▶ EXERCISE AIM
Across the entries below, how many lines have the string "linked" in them? Reply with only the number.

Stored dataset items:
# # # #

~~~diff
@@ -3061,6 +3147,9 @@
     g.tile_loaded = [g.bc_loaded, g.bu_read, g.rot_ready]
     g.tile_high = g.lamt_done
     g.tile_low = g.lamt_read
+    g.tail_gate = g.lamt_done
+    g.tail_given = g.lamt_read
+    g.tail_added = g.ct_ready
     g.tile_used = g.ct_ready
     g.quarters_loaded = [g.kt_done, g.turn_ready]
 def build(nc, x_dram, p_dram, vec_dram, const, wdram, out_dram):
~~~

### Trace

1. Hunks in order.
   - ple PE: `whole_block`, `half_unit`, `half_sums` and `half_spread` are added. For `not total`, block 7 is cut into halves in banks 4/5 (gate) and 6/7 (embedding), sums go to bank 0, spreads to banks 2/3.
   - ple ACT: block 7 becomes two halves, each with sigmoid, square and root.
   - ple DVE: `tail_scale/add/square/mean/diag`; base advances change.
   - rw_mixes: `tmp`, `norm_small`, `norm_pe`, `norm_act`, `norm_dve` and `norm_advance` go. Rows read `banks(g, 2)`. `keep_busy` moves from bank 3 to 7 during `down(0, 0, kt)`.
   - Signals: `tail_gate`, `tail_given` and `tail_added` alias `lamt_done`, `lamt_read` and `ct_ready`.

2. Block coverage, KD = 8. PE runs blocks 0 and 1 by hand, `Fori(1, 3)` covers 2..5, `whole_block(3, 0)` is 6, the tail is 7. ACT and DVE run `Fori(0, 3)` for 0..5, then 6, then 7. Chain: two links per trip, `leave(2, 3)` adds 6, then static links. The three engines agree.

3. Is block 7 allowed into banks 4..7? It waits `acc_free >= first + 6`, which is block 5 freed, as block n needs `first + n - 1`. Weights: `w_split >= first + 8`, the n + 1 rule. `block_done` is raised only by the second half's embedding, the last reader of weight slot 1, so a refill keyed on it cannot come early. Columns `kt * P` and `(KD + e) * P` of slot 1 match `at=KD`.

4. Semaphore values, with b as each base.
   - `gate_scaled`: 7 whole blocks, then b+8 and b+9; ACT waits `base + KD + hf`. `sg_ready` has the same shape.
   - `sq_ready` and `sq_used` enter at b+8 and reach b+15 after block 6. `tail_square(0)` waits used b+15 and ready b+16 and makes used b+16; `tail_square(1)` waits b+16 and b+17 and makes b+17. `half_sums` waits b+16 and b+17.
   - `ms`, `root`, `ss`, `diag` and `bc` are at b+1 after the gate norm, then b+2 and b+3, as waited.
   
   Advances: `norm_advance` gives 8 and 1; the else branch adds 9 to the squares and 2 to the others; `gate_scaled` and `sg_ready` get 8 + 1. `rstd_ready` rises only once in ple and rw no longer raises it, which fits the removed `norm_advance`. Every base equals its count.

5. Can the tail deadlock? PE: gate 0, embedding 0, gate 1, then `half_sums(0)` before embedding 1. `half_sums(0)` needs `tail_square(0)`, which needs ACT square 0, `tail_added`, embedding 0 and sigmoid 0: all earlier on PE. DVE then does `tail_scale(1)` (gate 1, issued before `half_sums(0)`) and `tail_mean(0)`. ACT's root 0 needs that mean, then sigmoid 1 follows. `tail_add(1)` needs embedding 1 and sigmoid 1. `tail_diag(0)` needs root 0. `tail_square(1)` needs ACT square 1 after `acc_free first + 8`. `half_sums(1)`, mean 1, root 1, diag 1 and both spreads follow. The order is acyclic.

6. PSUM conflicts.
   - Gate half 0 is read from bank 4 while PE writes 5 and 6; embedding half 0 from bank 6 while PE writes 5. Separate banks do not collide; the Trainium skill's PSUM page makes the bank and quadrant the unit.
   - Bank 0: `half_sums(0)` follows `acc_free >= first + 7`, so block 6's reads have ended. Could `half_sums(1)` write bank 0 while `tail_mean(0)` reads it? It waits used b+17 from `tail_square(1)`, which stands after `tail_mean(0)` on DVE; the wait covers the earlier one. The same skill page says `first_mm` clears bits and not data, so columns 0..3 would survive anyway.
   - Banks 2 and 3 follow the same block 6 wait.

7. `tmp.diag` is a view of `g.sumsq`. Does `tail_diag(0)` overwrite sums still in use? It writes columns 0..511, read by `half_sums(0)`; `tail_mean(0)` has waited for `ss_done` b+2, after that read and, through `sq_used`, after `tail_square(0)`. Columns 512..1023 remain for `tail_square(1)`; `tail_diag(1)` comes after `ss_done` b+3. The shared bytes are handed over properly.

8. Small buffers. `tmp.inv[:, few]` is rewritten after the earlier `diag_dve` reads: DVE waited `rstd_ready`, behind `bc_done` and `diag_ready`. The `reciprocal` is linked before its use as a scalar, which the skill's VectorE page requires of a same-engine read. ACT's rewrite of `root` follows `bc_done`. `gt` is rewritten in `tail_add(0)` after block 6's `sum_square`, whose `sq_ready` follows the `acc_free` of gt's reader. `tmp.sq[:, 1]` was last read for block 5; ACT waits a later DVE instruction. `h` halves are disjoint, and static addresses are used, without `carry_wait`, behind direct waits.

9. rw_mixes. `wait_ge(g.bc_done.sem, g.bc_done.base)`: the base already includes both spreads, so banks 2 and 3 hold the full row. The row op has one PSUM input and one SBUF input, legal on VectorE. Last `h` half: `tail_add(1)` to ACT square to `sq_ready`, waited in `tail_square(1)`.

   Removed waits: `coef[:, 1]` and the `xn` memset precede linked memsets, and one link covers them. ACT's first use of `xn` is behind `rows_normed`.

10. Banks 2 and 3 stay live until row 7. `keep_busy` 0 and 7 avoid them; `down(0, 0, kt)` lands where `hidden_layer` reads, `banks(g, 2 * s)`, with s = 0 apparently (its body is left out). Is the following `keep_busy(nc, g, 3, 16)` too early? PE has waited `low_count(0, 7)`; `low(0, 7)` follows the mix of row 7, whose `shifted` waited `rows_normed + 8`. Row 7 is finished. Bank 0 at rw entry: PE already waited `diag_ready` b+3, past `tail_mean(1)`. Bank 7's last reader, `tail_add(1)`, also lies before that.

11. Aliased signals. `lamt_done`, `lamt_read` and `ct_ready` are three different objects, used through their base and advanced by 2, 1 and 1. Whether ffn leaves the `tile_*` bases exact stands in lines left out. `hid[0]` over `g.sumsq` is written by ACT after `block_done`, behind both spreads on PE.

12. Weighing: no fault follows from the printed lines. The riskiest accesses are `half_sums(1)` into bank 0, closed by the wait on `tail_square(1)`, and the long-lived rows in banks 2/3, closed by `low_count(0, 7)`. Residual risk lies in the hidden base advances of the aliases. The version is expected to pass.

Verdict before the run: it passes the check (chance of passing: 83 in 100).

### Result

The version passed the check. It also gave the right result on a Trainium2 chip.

# # # #

▶ RESPONSE TO THIS EXERCISE
2